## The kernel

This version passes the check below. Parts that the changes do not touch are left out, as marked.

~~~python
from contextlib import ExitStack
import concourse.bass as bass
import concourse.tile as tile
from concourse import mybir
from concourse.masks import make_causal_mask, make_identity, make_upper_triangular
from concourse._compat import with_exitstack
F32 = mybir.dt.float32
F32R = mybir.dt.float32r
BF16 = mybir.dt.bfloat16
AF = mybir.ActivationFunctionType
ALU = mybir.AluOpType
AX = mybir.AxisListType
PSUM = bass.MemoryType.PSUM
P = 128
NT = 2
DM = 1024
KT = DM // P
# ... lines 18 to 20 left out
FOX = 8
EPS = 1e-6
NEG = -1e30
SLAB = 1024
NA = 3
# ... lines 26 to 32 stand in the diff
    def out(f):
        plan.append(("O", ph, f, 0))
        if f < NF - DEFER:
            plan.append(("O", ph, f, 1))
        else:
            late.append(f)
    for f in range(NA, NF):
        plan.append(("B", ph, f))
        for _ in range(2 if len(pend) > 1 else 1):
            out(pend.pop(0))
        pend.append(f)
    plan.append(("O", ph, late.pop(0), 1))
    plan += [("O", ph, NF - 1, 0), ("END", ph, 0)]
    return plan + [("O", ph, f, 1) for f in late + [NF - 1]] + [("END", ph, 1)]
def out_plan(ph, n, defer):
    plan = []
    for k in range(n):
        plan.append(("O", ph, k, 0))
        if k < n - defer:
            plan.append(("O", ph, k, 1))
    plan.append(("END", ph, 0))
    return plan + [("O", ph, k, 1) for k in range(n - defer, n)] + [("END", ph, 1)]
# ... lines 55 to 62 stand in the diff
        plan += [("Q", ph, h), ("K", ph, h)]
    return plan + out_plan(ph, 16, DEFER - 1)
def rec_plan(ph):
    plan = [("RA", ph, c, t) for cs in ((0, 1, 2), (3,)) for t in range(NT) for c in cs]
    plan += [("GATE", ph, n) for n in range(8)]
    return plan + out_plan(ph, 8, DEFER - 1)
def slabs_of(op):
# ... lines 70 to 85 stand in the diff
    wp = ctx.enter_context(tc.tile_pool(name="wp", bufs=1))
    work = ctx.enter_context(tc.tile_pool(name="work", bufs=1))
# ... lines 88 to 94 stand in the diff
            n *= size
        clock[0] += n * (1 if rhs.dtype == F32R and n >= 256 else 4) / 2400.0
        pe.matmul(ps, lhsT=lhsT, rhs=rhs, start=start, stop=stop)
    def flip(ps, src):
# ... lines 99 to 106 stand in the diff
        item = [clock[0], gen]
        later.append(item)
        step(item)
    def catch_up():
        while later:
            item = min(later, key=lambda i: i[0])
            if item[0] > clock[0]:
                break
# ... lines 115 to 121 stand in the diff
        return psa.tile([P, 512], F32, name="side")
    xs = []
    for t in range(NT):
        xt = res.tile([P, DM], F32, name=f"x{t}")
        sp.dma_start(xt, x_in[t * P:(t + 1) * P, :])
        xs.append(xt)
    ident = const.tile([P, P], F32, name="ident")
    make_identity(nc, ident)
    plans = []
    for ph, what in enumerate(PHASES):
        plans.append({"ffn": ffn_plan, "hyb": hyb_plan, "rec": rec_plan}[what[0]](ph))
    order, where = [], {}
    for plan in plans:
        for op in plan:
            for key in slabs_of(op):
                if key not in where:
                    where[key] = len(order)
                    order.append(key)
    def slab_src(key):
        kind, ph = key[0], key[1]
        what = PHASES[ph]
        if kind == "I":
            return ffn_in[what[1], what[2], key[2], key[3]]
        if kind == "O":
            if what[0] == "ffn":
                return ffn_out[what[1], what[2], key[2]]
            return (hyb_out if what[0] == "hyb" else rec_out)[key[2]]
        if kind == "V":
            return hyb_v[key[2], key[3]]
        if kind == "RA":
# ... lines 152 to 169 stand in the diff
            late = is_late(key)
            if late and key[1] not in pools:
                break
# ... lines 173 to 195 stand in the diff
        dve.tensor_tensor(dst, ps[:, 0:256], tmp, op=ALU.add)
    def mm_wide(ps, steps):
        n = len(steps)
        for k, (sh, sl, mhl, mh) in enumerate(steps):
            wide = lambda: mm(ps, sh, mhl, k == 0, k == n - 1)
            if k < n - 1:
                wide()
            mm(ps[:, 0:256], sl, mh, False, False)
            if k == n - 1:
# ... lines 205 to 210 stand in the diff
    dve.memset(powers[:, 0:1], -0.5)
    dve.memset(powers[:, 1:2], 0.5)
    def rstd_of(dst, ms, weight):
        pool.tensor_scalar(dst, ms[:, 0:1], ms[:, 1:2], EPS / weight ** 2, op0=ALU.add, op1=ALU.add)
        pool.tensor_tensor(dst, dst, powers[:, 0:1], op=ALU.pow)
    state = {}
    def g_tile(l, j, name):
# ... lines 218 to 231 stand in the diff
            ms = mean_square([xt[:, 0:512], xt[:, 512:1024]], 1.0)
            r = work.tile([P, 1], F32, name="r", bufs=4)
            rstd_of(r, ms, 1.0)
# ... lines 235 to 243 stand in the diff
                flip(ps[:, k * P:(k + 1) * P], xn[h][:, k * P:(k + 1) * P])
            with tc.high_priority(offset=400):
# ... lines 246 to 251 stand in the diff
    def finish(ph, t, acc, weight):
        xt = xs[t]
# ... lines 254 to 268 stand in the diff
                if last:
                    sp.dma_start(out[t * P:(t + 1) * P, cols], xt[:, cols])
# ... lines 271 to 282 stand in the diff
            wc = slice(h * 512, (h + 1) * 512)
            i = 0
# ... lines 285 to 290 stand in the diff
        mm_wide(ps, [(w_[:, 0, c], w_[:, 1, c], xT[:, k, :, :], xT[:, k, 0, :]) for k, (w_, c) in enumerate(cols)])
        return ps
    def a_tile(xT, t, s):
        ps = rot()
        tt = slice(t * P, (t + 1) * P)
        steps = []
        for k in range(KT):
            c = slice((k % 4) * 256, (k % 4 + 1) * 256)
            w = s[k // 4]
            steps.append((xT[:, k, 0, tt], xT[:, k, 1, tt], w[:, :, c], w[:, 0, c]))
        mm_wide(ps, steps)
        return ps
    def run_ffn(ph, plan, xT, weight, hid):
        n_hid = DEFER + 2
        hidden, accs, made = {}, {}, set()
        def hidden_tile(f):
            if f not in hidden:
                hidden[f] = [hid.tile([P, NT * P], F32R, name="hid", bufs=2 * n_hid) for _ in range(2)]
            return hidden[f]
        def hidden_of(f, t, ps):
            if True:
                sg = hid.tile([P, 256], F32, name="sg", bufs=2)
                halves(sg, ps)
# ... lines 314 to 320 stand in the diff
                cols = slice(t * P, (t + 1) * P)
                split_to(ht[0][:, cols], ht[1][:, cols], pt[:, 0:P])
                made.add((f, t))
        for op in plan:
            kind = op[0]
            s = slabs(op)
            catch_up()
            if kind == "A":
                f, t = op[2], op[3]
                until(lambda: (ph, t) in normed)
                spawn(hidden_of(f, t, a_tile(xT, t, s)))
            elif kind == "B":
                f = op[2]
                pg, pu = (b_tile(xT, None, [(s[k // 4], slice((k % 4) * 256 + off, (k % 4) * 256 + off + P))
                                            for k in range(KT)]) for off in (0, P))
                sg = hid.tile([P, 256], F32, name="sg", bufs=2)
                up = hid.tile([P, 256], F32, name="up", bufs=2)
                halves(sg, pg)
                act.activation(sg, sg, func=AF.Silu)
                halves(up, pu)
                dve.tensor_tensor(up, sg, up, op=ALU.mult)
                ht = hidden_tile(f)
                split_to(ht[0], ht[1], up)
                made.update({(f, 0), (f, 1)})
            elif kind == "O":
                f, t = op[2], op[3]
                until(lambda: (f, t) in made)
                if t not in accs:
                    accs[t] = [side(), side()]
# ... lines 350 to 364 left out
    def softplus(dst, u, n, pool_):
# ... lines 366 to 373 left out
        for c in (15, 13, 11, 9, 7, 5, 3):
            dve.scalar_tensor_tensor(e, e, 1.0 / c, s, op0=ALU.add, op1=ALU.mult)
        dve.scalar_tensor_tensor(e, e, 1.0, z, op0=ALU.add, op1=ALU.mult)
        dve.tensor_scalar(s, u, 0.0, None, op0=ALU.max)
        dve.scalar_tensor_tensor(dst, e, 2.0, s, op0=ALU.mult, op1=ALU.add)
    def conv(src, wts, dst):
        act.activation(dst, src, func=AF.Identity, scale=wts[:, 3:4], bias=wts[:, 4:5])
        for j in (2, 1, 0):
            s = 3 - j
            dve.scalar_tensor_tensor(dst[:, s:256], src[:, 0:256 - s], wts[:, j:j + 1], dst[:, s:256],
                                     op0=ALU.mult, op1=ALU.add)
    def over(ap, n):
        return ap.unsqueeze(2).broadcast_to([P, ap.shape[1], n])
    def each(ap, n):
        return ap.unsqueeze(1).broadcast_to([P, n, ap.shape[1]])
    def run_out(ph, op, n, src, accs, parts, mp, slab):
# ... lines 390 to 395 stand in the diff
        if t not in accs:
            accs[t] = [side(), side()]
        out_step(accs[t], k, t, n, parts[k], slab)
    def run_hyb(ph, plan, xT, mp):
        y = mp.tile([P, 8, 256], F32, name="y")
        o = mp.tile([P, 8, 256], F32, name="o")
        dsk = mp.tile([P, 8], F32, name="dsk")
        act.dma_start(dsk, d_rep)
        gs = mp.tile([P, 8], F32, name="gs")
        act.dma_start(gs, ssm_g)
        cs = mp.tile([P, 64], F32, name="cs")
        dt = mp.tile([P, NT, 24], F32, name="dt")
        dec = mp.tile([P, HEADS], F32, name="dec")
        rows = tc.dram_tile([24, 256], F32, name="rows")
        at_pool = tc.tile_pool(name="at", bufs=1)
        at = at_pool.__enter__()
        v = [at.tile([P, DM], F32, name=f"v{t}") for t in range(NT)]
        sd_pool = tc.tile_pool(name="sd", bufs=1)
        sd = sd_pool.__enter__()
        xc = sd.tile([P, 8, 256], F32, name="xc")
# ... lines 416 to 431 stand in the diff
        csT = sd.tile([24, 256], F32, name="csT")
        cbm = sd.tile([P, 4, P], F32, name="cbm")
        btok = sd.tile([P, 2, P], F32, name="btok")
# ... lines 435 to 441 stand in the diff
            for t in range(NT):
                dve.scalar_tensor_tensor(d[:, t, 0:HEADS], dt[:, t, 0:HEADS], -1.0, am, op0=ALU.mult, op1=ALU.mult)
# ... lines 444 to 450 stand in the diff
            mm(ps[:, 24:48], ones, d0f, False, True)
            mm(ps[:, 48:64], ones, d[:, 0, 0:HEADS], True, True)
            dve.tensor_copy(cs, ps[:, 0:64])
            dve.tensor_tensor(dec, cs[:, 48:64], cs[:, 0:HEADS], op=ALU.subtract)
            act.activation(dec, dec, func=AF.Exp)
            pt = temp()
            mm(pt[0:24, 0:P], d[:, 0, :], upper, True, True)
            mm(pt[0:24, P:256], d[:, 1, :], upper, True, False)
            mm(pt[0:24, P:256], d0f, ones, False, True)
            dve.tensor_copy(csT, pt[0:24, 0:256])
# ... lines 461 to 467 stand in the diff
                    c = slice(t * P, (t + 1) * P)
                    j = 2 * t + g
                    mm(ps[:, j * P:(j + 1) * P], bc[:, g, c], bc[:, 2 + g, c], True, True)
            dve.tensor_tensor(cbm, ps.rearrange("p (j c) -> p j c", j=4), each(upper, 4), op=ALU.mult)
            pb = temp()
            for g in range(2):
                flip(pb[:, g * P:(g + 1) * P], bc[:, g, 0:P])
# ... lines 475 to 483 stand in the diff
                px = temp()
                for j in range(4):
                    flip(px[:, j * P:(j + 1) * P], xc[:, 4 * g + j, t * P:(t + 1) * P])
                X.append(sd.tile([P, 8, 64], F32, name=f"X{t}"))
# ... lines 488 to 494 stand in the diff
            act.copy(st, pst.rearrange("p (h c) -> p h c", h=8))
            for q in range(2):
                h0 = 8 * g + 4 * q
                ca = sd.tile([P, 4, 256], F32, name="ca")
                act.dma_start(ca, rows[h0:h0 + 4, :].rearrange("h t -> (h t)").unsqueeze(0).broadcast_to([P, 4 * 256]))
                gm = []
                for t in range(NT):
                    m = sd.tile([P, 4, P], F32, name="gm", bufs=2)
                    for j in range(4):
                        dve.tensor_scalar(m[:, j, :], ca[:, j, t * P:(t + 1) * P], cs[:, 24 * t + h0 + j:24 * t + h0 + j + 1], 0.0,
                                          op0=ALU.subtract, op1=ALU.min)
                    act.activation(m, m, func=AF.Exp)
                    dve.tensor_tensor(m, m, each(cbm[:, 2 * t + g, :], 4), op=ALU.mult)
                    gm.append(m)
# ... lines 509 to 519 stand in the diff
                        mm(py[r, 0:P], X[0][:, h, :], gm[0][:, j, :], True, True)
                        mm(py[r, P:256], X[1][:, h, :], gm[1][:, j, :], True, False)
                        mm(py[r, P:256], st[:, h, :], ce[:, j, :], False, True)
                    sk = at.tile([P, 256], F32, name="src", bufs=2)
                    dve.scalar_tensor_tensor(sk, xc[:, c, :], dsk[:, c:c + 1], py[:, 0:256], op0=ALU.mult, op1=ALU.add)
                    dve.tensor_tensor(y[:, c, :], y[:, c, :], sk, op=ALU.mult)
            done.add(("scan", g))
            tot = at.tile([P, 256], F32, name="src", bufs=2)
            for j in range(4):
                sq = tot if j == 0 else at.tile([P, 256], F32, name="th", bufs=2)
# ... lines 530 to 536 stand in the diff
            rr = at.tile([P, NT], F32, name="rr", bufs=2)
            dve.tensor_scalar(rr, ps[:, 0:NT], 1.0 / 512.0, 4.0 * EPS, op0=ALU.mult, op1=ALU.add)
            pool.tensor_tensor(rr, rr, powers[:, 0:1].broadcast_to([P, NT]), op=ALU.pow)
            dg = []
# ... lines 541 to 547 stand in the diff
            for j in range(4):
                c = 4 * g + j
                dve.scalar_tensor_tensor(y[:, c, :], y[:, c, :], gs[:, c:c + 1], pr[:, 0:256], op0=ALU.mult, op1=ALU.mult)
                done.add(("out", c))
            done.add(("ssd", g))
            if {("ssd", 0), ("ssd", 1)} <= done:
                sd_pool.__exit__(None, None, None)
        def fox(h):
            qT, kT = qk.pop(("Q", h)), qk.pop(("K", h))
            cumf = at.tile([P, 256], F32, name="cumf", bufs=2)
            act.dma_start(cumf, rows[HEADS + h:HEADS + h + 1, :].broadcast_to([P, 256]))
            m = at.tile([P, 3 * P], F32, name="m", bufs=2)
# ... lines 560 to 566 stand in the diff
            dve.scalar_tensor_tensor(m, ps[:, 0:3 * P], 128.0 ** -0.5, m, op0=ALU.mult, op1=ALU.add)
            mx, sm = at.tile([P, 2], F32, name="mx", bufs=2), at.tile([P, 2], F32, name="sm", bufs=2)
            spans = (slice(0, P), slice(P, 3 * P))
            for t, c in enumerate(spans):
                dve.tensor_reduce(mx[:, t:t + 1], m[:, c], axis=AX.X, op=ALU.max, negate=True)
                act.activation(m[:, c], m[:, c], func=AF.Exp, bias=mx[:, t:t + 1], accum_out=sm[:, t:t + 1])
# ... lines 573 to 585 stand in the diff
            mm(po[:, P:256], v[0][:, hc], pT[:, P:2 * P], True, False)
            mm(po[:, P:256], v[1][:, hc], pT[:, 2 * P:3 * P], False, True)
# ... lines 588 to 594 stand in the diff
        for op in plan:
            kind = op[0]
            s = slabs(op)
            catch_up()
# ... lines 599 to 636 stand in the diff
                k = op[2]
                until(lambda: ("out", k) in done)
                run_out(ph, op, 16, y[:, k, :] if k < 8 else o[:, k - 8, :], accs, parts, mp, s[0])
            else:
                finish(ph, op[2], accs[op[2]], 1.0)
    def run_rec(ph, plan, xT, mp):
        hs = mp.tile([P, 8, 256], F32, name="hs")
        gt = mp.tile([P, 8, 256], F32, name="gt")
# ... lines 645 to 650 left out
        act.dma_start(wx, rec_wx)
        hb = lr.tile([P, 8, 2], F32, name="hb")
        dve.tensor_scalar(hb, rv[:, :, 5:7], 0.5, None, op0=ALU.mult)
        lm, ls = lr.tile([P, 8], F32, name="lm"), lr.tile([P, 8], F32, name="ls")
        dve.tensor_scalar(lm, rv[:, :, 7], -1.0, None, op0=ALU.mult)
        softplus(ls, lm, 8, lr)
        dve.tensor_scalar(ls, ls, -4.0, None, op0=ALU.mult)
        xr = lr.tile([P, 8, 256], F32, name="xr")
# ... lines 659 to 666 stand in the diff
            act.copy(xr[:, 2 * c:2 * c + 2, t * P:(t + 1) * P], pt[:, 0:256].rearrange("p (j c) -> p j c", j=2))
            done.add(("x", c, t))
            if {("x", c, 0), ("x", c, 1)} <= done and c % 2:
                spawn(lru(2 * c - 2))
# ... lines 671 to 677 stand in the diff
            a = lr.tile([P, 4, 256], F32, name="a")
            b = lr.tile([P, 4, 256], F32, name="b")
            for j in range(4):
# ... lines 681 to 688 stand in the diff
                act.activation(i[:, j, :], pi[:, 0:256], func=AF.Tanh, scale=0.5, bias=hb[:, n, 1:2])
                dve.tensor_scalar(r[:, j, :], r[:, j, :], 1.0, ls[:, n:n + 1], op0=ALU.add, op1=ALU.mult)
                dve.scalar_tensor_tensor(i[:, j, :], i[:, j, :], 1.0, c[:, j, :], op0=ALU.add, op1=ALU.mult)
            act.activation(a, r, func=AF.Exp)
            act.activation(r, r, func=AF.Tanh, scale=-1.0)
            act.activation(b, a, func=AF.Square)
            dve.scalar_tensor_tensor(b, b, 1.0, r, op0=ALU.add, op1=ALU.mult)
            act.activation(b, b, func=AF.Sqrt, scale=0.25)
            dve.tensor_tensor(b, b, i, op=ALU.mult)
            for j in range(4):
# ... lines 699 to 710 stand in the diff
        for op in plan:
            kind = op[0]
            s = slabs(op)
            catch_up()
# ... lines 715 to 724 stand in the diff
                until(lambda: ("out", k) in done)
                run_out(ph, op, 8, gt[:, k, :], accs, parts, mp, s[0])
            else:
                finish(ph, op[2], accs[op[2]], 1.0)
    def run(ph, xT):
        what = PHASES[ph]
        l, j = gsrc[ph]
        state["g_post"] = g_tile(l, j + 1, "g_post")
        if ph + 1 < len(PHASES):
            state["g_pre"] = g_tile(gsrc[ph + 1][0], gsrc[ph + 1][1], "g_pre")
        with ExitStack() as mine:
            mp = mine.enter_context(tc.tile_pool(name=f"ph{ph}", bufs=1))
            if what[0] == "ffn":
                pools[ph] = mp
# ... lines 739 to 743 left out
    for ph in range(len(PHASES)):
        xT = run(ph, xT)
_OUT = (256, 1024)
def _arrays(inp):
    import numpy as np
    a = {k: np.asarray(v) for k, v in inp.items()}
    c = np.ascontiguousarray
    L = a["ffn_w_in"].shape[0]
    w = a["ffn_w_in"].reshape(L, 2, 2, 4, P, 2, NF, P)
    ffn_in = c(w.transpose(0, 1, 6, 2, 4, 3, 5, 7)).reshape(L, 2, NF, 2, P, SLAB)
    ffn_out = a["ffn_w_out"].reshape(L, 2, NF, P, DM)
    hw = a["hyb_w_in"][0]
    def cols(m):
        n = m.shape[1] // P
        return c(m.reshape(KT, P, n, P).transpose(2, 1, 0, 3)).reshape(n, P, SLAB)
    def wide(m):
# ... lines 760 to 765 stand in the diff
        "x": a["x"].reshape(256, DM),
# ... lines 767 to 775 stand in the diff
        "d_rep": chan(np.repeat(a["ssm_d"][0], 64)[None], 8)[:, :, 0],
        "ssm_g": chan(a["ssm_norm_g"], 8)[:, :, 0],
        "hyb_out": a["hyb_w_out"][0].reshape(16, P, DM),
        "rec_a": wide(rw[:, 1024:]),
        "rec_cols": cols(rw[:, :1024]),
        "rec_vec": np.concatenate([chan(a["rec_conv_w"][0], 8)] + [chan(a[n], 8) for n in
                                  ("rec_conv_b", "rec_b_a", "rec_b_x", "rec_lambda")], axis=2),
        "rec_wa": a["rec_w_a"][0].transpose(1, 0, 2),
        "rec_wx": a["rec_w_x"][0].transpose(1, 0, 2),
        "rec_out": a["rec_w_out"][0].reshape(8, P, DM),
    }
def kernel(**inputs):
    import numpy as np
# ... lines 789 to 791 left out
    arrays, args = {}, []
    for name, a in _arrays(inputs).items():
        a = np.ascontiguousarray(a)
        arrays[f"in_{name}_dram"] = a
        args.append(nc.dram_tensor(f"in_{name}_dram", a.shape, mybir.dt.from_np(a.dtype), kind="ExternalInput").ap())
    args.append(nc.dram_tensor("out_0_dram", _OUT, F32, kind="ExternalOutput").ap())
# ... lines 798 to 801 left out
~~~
---
*ABOUT THIS EXERCISE*: Where in the entries does the word "unsqueeze" occur? Copy out each line that has it.

*EXPECTED OUTPUT*:
        return ap.unsqueeze(2).broadcast_to([P, ap.shape[1], n])
        return ap.unsqueeze(1).broadcast_to([P, n, ap.shape[1]])
                act.dma_start(ca, rows[h0:h0 + 4, :].rearrange("h t -> (h t)").unsqueeze(0).broadcast_to([P, 4 * 256]))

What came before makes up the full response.